(WORK REQUEST): Two lines mark the range in the entries below: the one holding "of those three." and the one holding "2. Does the". Set down those two and all lines between them, exactly.

(EXTRACTED RECORDS):
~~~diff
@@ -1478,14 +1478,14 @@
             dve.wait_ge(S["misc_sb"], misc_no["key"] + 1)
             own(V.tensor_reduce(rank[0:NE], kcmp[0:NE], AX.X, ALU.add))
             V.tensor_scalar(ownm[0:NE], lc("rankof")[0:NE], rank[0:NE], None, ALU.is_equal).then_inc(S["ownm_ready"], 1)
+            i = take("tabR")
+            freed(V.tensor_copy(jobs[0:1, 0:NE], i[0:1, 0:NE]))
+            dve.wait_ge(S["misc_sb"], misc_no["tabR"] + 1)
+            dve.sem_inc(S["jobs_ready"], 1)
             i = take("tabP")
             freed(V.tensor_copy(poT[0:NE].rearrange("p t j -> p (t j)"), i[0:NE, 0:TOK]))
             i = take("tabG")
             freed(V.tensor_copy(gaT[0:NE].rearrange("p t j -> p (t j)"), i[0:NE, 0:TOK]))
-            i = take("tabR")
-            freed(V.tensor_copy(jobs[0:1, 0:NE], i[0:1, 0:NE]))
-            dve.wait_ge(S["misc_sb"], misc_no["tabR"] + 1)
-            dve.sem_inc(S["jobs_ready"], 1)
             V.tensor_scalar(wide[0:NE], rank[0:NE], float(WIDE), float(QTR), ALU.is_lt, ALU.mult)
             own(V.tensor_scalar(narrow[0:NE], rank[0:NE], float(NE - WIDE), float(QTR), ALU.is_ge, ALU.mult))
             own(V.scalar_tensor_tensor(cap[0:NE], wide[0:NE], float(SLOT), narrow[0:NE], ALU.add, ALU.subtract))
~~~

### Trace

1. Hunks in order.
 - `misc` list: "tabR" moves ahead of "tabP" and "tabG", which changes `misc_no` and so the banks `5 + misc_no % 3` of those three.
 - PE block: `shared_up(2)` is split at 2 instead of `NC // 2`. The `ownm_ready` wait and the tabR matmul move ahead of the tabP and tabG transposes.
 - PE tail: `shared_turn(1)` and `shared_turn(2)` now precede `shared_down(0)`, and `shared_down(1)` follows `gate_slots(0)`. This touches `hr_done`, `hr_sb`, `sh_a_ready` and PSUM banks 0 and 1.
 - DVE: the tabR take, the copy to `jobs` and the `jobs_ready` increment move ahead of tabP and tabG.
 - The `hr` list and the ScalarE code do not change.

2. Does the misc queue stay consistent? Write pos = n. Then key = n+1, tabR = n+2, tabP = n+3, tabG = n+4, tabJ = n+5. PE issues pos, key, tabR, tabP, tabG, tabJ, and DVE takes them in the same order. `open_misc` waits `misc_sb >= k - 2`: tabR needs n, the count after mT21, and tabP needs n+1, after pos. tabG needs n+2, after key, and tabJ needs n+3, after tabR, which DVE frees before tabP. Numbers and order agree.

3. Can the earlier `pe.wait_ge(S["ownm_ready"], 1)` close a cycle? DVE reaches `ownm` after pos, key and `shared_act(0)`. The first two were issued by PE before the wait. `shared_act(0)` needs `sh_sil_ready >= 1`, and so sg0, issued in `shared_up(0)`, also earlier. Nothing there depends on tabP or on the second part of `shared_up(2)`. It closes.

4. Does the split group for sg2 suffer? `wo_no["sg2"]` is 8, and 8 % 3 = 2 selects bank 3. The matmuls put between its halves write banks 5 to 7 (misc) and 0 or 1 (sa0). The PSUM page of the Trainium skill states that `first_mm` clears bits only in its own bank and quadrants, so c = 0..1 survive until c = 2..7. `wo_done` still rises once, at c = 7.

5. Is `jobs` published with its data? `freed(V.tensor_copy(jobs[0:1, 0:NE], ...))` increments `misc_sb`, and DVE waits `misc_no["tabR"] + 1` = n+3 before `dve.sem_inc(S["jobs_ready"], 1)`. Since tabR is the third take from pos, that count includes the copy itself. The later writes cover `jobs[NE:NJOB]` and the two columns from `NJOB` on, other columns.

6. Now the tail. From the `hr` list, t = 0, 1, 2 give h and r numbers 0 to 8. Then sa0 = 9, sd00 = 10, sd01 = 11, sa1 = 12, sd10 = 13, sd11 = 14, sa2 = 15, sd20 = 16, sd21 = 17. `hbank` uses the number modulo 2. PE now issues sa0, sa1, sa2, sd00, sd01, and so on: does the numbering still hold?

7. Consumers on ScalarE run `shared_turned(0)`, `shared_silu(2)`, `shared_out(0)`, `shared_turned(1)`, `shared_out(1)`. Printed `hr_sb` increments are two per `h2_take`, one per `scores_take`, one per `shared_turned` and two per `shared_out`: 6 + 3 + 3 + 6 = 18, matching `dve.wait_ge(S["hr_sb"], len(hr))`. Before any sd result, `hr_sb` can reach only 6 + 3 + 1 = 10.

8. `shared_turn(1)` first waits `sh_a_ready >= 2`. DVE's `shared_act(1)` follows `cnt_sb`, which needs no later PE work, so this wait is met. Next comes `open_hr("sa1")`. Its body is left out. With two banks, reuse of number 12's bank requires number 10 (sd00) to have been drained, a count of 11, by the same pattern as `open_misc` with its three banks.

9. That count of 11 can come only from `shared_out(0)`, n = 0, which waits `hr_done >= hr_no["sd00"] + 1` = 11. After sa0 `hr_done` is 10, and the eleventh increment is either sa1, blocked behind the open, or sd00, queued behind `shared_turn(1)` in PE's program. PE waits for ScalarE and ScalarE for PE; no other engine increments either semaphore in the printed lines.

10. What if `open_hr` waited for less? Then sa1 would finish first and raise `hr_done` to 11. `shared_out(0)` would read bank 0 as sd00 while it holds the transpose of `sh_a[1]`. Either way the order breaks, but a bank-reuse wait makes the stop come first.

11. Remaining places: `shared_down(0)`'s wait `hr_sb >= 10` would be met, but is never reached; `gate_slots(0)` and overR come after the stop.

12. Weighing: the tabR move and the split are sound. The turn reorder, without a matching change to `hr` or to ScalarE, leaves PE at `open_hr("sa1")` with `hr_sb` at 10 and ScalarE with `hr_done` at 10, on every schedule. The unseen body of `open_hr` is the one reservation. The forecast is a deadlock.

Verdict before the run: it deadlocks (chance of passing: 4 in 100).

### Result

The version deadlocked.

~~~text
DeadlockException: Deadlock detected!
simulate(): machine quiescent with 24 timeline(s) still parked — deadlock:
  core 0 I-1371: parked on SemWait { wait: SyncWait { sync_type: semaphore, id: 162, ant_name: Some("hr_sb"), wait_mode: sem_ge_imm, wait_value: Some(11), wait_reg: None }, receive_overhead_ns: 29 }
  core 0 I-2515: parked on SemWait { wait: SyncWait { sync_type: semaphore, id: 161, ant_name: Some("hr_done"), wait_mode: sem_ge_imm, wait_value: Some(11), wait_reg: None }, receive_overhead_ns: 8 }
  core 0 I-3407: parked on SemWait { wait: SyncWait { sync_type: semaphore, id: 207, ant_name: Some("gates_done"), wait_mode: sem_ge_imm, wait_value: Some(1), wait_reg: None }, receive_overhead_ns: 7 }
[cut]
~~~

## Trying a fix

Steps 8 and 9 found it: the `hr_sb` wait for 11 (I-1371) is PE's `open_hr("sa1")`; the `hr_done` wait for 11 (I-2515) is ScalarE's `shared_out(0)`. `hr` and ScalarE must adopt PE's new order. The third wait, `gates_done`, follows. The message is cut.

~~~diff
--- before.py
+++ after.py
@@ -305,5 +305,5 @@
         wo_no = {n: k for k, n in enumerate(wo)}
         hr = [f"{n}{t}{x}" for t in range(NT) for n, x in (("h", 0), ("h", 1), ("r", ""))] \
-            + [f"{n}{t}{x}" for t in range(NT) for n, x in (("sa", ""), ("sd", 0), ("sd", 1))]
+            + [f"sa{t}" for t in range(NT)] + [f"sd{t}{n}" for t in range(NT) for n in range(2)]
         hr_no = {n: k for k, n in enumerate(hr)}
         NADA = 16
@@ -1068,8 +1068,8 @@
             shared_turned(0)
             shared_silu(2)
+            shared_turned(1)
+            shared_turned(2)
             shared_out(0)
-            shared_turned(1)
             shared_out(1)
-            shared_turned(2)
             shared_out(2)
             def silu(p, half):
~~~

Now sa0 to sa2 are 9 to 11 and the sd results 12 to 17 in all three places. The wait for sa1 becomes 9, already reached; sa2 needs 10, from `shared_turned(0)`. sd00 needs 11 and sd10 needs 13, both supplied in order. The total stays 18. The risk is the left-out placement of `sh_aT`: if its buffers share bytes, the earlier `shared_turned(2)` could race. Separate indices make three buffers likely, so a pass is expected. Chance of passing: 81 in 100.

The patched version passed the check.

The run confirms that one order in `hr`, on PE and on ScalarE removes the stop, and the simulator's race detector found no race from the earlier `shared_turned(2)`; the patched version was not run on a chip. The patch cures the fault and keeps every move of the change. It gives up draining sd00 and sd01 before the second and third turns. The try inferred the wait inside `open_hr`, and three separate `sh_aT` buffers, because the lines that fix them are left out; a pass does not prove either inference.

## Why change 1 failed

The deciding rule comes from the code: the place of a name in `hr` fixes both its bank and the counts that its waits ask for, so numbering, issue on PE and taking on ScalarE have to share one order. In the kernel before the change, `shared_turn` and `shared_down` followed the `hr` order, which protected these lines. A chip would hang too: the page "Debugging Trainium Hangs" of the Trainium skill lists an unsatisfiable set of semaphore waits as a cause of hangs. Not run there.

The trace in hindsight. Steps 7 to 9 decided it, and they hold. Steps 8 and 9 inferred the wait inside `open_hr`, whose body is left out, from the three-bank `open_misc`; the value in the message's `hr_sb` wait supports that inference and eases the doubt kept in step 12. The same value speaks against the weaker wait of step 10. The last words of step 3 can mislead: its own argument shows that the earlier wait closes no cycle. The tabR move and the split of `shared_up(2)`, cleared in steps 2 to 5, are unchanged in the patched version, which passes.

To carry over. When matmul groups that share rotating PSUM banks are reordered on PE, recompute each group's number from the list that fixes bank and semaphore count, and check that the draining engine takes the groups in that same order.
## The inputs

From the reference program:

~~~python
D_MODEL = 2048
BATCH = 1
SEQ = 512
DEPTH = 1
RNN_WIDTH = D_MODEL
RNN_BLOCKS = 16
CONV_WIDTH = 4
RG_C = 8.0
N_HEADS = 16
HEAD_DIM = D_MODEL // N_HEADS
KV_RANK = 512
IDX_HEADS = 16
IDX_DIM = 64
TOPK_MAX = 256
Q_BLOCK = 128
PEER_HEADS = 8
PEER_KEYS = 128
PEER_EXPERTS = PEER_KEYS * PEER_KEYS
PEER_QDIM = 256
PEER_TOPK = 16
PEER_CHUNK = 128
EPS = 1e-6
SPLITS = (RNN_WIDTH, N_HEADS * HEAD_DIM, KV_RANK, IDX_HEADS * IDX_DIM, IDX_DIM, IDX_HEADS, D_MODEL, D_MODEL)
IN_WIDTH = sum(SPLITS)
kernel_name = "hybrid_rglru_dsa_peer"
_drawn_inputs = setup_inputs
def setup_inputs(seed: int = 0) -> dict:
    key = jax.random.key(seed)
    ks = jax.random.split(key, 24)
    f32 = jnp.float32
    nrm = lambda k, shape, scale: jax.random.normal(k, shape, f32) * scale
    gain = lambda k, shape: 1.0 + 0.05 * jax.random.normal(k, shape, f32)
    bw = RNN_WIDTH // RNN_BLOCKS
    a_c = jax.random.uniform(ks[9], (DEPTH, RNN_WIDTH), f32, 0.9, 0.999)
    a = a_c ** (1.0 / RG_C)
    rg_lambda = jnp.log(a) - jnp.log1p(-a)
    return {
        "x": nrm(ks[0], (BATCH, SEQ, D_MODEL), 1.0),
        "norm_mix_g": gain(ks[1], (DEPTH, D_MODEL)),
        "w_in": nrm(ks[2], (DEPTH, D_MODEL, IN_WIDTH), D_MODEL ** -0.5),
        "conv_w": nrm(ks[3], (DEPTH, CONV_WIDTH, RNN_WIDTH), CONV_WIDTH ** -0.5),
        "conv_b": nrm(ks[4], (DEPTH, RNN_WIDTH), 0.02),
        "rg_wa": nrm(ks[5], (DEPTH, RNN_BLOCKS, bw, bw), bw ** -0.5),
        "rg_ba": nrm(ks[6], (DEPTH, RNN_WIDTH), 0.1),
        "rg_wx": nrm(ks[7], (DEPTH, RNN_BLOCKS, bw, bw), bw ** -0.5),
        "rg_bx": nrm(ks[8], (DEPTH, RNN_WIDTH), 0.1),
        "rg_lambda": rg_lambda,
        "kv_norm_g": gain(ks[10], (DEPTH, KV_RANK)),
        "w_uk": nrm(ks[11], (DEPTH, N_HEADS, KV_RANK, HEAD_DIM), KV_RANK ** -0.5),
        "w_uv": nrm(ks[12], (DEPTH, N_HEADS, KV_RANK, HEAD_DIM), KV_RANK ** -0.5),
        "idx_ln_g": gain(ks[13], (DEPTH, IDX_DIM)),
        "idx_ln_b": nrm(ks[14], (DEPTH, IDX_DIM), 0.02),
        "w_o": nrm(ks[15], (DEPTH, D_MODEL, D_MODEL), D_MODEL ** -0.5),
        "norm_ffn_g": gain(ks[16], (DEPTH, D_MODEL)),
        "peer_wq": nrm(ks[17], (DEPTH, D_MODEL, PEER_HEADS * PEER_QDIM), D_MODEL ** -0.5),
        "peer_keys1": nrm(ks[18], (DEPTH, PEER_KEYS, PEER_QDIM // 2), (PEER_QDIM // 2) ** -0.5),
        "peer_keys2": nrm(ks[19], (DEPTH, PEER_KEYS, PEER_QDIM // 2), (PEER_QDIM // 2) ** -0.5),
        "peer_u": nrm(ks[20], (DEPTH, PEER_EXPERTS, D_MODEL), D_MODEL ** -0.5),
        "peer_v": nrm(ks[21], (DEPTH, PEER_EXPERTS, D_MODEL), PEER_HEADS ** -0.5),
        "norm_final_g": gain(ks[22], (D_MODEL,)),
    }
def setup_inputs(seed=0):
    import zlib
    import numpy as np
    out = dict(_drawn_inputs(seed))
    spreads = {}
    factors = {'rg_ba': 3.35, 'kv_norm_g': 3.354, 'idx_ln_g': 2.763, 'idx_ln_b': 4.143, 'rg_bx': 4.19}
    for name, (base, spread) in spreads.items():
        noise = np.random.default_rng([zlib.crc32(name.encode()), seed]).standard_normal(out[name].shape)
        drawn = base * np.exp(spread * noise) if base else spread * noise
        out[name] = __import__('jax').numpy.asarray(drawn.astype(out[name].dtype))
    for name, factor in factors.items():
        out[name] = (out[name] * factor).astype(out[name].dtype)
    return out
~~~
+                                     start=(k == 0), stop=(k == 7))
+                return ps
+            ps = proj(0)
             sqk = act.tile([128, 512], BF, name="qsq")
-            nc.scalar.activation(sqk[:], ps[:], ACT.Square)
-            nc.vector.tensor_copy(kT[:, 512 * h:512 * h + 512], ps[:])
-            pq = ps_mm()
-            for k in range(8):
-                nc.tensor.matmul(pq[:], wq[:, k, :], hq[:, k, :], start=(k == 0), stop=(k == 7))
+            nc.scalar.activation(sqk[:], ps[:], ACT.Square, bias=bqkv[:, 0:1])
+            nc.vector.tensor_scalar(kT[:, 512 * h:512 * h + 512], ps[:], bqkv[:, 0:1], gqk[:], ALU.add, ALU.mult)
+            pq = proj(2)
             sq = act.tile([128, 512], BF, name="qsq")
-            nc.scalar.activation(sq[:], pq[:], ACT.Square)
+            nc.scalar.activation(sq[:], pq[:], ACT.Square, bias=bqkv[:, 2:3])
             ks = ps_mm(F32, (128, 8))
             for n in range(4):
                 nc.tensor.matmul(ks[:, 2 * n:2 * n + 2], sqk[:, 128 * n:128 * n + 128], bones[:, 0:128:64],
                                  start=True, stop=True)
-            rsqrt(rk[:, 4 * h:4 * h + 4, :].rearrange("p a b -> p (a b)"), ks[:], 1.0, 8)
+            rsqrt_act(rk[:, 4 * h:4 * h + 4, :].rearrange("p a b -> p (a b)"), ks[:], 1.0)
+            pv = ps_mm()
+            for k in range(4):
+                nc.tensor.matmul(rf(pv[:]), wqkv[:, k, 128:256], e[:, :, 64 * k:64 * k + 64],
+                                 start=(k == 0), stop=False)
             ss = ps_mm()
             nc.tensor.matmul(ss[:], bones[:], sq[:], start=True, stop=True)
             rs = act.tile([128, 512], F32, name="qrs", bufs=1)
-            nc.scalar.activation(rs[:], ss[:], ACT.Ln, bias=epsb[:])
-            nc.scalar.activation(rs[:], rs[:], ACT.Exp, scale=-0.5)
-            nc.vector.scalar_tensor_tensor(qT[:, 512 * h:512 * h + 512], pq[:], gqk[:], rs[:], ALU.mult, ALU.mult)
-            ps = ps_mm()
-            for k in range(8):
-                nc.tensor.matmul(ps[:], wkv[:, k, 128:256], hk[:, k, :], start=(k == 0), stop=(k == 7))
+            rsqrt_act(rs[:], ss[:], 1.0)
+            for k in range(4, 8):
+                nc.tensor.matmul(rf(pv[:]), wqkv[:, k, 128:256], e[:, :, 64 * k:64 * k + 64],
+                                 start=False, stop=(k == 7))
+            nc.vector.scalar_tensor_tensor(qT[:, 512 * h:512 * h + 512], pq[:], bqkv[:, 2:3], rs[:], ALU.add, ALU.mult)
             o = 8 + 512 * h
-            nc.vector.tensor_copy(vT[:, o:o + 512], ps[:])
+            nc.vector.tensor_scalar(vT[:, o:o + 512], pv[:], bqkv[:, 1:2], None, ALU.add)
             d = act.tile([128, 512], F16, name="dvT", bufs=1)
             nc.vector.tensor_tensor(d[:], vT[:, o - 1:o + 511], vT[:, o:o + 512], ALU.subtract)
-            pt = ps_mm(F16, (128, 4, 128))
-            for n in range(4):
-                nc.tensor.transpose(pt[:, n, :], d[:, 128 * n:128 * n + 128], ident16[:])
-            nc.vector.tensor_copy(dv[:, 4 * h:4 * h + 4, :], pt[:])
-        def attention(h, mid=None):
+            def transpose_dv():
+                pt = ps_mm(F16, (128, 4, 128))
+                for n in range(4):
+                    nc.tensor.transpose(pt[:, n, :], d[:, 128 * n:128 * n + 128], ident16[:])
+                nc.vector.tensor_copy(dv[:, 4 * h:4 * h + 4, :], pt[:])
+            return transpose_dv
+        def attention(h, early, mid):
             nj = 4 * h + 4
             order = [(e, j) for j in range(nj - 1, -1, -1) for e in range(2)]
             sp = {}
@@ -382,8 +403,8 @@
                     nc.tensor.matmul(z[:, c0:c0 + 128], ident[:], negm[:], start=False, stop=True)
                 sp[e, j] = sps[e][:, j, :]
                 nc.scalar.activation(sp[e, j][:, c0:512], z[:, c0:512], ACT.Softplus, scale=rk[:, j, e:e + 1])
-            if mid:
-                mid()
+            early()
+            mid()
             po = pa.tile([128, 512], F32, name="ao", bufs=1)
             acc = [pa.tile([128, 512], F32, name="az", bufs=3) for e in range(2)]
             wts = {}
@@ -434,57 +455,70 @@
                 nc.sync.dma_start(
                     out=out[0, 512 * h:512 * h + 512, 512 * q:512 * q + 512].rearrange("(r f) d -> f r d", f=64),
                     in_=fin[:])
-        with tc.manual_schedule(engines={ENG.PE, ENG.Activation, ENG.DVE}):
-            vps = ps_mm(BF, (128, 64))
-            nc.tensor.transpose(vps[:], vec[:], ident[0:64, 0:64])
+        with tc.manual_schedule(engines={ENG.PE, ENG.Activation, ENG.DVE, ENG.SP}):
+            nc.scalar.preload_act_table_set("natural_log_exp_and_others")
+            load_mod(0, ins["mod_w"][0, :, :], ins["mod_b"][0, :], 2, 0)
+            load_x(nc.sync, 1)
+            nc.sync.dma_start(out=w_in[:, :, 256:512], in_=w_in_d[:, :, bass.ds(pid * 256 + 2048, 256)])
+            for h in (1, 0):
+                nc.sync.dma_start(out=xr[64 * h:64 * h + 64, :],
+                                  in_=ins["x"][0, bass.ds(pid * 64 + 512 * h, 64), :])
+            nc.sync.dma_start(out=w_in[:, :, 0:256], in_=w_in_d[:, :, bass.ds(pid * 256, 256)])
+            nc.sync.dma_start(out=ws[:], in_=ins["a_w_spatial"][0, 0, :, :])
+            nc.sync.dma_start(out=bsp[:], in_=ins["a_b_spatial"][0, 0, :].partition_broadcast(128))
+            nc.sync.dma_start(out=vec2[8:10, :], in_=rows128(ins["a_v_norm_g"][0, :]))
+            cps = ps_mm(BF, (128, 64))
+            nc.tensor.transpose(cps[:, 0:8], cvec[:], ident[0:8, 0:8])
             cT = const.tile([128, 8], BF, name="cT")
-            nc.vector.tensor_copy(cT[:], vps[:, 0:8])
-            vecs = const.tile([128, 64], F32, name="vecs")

(EXERCISE RESPONSE):
 - `misc` list: "tabR" moves ahead of "tabP" and "tabG", which changes `misc_no` and so the banks `5 + misc_no % 3` of those three.
 - PE block: `shared_up(2)` is split at 2 instead of `NC // 2`. The `ownm_ready` wait and the tabR matmul move ahead of the tabP and tabG transposes.
 - PE tail: `shared_turn(1)` and `shared_turn(2)` now precede `shared_down(0)`, and `shared_down(1)` follows `gate_slots(0)`. This touches `hr_done`, `hr_sb`, `sh_a_ready` and PSUM banks 0 and 1.
 - DVE: the tabR take, the copy to `jobs` and the `jobs_ready` increment move ahead of tabP and tabG.
 - The `hr` list and the ScalarE code do not change.

2. Does the misc queue stay consistent? Write pos = n. Then key = n+1, tabR = n+2, tabP = n+3, tabG = n+4, tabJ = n+5. PE issues pos, key, tabR, tabP, tabG, tabJ, and DVE takes them in the same order. `open_misc` waits `misc_sb >= k - 2`: tabR needs n, the count after mT21, and tabP needs n+1, after pos. tabG needs n+2, after key, and tabJ needs n+3, after tabR, which DVE frees before tabP. Numbers and order agree.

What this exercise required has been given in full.